**YOUR INSTRUCTIONS**
Please filter the data below down to the lines holding the string "dict".
SUPPLIED RECORDS Block Start
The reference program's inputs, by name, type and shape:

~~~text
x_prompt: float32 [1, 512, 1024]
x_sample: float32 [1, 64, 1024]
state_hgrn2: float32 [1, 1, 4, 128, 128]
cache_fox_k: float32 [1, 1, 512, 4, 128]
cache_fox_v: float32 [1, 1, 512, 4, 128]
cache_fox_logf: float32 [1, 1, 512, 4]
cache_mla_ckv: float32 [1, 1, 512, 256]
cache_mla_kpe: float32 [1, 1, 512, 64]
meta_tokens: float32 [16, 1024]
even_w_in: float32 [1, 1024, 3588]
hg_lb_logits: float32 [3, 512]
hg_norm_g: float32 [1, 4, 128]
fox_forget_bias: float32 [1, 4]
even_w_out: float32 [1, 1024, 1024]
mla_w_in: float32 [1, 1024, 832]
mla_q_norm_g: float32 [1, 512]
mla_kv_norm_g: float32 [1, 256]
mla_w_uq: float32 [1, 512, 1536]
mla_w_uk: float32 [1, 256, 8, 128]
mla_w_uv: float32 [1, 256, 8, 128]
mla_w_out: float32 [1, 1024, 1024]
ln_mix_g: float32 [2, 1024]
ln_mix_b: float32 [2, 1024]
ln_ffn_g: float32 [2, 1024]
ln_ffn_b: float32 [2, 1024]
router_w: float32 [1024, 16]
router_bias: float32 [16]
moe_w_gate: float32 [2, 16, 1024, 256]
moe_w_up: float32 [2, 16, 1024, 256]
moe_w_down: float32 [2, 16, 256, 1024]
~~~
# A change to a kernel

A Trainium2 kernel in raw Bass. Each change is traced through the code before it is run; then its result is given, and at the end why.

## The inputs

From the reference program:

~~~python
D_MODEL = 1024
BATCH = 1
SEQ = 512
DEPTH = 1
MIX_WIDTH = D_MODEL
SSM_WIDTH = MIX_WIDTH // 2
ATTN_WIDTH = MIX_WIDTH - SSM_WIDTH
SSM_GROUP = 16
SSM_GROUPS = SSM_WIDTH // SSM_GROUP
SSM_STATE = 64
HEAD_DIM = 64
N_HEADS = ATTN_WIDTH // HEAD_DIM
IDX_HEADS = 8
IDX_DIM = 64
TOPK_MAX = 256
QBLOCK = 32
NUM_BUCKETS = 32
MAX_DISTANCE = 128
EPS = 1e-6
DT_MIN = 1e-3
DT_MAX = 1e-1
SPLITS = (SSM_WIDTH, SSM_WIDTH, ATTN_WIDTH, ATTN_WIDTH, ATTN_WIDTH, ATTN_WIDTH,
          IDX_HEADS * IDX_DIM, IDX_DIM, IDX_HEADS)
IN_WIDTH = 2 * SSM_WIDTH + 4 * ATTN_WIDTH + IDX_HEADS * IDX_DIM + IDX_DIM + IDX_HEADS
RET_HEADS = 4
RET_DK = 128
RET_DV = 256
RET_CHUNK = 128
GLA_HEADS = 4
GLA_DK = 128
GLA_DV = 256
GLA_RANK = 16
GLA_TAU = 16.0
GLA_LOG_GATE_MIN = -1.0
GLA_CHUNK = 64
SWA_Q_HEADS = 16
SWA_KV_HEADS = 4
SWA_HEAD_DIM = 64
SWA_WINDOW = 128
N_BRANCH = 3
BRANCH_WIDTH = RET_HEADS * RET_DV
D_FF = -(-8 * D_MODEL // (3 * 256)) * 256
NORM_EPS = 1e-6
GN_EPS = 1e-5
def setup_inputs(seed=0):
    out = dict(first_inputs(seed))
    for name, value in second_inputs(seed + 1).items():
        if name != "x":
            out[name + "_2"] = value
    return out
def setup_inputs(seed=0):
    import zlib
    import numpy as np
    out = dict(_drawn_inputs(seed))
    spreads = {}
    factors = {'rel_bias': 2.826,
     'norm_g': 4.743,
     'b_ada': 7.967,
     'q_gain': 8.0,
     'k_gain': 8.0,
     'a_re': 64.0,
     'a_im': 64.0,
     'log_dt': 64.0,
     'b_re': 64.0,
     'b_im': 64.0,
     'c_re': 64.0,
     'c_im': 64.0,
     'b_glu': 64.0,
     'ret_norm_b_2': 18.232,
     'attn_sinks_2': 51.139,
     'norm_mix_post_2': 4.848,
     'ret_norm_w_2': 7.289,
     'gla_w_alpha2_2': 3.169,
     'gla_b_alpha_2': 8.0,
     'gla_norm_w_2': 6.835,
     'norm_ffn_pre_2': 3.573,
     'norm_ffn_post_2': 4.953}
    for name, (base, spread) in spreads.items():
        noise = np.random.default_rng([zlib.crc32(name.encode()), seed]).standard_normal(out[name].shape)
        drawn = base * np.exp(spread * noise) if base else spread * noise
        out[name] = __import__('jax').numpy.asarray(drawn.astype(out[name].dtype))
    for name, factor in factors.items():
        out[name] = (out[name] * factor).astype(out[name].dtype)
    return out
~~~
SUPPLIED RECORDS Block End
**WRITTEN RESPONSE**
    out = dict(first_inputs(seed))
    out = dict(_drawn_inputs(seed))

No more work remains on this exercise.